--- ENTRIES SUPPLIED ---
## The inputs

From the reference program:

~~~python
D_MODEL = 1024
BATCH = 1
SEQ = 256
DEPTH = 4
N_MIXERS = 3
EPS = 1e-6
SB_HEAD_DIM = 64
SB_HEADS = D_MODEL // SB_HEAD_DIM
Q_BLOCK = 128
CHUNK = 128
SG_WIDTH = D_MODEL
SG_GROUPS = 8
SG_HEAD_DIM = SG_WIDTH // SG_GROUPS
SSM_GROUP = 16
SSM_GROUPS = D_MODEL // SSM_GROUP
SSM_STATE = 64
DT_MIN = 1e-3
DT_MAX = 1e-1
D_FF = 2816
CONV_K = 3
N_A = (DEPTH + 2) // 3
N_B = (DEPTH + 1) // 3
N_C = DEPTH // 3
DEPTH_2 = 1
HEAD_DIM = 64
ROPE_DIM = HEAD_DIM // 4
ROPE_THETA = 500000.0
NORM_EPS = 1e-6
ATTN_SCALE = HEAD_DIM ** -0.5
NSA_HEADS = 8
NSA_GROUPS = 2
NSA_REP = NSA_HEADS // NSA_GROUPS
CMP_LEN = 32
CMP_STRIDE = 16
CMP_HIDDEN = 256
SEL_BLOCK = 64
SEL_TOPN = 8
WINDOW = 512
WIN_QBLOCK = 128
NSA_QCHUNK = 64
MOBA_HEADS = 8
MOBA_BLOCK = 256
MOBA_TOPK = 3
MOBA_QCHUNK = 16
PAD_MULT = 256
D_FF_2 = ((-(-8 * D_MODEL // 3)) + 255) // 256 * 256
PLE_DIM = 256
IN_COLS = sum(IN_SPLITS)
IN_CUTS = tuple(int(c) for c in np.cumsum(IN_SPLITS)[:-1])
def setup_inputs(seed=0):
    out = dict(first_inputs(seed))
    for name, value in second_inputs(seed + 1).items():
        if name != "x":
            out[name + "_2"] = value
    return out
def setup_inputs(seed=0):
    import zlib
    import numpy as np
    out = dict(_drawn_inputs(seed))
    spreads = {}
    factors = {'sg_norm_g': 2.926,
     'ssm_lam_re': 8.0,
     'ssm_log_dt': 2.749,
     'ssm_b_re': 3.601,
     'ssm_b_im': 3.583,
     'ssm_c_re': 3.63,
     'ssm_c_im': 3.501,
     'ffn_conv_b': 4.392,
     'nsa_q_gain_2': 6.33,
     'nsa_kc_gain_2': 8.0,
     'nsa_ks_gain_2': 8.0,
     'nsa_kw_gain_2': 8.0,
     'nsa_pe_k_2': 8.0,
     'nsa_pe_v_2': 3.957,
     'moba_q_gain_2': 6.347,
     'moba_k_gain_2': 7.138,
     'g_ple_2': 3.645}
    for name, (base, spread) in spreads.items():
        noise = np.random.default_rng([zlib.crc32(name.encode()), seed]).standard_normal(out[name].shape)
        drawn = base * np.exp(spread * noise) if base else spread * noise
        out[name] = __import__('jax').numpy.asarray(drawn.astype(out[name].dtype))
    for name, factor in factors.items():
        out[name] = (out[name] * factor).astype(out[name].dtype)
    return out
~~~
---
▸ WHAT YOU SHOULD DO: Every line from the first entry to the line containing "N_C = DEPTH // 3" should be transcribed exactly, and nothing beyond it.

▸ ANSWER TO THIS TASK:
## The inputs

From the reference program:

~~~python
D_MODEL = 1024
BATCH = 1
SEQ = 256
DEPTH = 4
N_MIXERS = 3
EPS = 1e-6
SB_HEAD_DIM = 64
SB_HEADS = D_MODEL // SB_HEAD_DIM
Q_BLOCK = 128
CHUNK = 128
SG_WIDTH = D_MODEL
SG_GROUPS = 8
SG_HEAD_DIM = SG_WIDTH // SG_GROUPS
SSM_GROUP = 16
SSM_GROUPS = D_MODEL // SSM_GROUP
SSM_STATE = 64
DT_MIN = 1e-3
DT_MAX = 1e-1
D_FF = 2816
CONV_K = 3
N_A = (DEPTH + 2) // 3
N_B = (DEPTH + 1) // 3
N_C = DEPTH // 3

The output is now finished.